** Opening Data listing block **

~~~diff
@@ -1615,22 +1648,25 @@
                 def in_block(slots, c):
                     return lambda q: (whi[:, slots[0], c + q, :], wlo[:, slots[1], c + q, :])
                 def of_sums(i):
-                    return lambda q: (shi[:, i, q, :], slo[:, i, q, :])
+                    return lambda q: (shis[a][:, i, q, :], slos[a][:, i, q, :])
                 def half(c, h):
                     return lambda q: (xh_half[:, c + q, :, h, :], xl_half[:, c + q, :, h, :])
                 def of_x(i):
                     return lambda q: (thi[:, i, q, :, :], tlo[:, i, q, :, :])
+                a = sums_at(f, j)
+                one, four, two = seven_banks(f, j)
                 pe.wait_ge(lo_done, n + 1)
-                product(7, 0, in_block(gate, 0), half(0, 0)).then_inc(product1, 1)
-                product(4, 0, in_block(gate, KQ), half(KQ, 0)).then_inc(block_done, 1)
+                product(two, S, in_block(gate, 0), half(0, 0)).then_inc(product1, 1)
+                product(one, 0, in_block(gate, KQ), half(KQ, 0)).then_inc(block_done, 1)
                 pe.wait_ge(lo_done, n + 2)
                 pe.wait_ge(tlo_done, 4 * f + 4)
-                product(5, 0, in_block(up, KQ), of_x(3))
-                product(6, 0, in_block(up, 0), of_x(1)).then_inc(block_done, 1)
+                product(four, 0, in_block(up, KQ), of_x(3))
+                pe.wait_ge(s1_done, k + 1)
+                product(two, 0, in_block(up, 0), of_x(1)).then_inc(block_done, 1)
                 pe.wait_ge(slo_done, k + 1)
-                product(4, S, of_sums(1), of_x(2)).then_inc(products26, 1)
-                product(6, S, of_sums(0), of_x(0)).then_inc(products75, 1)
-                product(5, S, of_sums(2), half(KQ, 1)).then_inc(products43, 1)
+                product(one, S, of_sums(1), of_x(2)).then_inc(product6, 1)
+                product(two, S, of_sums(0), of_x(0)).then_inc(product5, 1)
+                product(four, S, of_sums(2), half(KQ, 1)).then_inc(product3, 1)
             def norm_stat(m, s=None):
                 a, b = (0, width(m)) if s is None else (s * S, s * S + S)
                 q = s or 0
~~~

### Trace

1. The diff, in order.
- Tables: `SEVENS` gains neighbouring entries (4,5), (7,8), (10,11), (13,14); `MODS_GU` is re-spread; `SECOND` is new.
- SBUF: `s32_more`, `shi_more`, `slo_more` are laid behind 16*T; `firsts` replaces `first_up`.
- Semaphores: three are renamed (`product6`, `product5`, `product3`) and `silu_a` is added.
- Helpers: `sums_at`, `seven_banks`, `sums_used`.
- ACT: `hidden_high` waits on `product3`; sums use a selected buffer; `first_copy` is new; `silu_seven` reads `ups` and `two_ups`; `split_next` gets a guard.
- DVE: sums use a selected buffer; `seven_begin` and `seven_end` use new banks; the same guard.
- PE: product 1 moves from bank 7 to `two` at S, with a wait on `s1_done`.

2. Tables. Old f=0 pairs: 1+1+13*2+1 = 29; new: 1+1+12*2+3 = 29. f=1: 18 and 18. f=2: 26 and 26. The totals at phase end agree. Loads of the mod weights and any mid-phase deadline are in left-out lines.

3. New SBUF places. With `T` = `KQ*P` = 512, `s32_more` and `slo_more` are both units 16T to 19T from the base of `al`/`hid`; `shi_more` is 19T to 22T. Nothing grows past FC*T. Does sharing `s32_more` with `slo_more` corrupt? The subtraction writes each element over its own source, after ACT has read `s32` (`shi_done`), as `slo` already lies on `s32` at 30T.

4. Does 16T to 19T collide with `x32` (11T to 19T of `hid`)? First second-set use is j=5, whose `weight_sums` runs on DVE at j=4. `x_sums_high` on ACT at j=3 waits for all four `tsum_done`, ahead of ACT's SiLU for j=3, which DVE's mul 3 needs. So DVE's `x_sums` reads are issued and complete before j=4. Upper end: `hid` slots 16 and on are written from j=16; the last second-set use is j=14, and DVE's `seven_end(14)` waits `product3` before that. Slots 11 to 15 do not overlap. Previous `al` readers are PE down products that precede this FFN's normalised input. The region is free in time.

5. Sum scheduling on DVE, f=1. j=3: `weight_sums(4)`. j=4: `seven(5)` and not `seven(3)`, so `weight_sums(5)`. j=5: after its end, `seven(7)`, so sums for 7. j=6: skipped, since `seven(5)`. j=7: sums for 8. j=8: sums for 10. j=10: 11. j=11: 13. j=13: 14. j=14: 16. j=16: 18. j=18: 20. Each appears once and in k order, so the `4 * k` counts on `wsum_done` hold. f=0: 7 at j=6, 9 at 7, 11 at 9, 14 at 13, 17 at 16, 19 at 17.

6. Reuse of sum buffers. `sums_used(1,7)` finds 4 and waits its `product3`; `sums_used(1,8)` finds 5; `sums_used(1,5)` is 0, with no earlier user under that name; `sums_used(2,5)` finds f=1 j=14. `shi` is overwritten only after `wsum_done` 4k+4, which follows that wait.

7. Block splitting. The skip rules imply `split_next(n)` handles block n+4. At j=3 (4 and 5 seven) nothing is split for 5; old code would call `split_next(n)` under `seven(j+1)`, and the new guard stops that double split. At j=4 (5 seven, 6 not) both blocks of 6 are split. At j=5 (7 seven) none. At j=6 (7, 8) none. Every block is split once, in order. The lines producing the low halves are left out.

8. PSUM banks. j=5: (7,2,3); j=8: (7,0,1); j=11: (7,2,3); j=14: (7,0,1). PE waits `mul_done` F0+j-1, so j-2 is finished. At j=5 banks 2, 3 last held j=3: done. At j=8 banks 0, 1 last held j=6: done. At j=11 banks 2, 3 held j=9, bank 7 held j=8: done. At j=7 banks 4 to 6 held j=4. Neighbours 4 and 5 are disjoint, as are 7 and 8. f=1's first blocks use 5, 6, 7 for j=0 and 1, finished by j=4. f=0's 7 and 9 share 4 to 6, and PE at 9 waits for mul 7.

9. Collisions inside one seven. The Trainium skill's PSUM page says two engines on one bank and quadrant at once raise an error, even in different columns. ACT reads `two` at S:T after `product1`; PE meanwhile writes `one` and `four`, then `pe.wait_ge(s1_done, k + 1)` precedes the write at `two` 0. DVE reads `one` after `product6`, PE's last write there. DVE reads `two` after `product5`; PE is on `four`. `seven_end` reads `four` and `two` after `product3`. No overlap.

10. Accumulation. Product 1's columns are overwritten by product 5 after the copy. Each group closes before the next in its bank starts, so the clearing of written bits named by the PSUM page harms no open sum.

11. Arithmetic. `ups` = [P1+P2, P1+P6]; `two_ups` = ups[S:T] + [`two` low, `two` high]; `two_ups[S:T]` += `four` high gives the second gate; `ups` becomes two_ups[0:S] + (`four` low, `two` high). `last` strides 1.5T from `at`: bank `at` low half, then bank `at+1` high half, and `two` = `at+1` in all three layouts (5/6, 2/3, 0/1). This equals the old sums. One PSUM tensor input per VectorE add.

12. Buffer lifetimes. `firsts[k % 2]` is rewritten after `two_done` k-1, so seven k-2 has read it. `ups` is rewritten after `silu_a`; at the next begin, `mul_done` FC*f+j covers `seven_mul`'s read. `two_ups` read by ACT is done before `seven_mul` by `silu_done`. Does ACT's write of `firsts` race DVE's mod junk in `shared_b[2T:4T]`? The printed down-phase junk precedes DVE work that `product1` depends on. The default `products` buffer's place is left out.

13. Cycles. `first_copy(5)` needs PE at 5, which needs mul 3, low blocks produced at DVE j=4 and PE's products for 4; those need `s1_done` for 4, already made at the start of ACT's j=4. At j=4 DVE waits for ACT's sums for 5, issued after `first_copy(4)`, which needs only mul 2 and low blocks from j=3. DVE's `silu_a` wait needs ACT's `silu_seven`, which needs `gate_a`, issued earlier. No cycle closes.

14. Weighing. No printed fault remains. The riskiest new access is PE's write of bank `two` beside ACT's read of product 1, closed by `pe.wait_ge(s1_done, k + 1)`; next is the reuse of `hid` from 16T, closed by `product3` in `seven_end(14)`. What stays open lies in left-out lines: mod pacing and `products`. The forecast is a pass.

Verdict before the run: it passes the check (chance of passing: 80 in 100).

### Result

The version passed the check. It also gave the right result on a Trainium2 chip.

** Closing Data listing block **
** Opening Data listing block **

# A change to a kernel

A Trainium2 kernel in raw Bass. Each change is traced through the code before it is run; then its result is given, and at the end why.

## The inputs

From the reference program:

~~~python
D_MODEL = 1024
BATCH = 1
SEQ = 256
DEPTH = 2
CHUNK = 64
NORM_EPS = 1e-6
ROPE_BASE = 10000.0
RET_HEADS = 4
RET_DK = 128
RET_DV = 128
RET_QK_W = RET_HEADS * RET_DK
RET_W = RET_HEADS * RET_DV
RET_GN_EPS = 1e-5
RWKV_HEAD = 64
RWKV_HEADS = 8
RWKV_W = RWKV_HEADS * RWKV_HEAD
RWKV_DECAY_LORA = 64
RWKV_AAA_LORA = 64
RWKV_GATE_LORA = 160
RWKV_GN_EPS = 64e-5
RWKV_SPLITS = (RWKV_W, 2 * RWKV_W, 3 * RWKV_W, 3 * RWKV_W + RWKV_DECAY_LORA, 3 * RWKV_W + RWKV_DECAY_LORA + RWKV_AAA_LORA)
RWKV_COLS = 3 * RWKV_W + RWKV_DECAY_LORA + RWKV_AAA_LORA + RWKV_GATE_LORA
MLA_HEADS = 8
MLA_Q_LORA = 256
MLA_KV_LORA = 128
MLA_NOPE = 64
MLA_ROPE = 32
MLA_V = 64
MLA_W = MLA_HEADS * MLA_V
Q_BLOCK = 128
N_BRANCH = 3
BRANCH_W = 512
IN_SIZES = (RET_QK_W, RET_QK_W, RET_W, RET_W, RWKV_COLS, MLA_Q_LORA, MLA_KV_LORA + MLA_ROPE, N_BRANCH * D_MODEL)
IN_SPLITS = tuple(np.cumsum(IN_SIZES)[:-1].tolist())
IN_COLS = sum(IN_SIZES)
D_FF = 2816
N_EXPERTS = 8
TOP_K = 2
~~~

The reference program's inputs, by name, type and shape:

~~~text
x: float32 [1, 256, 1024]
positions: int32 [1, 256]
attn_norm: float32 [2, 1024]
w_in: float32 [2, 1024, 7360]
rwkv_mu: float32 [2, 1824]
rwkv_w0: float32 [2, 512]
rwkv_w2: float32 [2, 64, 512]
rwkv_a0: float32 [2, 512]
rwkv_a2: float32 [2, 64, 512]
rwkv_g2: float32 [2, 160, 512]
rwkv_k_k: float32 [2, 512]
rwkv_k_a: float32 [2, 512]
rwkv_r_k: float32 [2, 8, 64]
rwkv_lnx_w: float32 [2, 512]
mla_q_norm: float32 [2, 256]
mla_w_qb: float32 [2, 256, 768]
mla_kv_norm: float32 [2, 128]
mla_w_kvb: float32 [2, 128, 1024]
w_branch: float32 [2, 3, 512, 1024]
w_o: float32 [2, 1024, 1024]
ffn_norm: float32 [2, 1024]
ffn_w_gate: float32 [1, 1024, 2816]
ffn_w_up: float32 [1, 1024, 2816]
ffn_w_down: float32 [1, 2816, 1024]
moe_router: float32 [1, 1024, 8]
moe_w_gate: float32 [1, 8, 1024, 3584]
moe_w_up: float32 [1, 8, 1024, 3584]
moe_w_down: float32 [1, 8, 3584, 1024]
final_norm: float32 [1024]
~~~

** Closing Data listing block **
** Opening Data listing block **

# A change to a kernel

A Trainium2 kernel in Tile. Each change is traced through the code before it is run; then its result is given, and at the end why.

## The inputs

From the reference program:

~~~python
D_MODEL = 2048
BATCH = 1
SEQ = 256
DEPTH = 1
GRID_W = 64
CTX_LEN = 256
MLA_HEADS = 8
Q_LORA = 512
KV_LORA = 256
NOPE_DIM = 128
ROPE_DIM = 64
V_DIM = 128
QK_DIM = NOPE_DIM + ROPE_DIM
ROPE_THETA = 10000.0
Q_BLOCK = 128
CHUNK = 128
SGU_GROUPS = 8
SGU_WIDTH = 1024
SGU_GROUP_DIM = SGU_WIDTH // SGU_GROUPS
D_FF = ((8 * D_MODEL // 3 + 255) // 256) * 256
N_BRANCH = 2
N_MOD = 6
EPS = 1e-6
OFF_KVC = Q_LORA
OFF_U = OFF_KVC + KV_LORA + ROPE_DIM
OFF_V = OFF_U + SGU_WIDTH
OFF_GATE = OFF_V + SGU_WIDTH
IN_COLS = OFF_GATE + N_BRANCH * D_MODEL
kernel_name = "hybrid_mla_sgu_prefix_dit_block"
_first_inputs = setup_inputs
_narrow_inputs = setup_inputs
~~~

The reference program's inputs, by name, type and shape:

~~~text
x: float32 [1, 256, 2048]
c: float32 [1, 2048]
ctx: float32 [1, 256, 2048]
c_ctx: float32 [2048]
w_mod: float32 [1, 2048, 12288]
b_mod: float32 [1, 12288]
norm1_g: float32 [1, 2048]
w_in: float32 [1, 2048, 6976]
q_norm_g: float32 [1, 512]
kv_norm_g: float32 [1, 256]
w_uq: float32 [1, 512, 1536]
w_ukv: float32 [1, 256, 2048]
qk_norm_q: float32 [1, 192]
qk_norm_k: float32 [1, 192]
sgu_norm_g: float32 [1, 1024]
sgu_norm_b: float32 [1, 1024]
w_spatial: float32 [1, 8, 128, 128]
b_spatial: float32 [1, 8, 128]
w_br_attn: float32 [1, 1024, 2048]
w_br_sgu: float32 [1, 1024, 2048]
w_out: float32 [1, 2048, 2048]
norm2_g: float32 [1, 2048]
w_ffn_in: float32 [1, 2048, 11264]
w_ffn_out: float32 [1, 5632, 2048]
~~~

** Closing Data listing block **

### Problem to work on
Will you return exactly the lines above from the one with "12. Buffer lifetimes." down to the one with "The version passed", counting both as part of the range?

### Answer for this exercise
12. Buffer lifetimes. `firsts[k % 2]` is rewritten after `two_done` k-1, so seven k-2 has read it. `ups` is rewritten after `silu_a`; at the next begin, `mul_done` FC*f+j covers `seven_mul`'s read. `two_ups` read by ACT is done before `seven_mul` by `silu_done`. Does ACT's write of `firsts` race DVE's mod junk in `shared_b[2T:4T]`? The printed down-phase junk precedes DVE work that `product1` depends on. The default `products` buffer's place is left out.

13. Cycles. `first_copy(5)` needs PE at 5, which needs mul 3, low blocks produced at DVE j=4 and PE's products for 4; those need `s1_done` for 4, already made at the start of ACT's j=4. At j=4 DVE waits for ACT's sums for 5, issued after `first_copy(4)`, which needs only mul 2 and low blocks from j=3. DVE's `silu_a` wait needs ACT's `silu_seven`, which needs `gate_a`, issued earlier. No cycle closes.

14. Weighing. No printed fault remains. The riskiest new access is PE's write of bank `two` beside ACT's read of product 1, closed by `pe.wait_ge(s1_done, k + 1)`; next is the reuse of `hid` from 16T, closed by `product3` in `seven_end(14)`. What stays open lies in left-out lines: mod pacing and `products`. The forecast is a pass.

Verdict before the run: it passes the check (chance of passing: 80 in 100).

### Result

The version passed the check. It also gave the right result on a Trainium2 chip.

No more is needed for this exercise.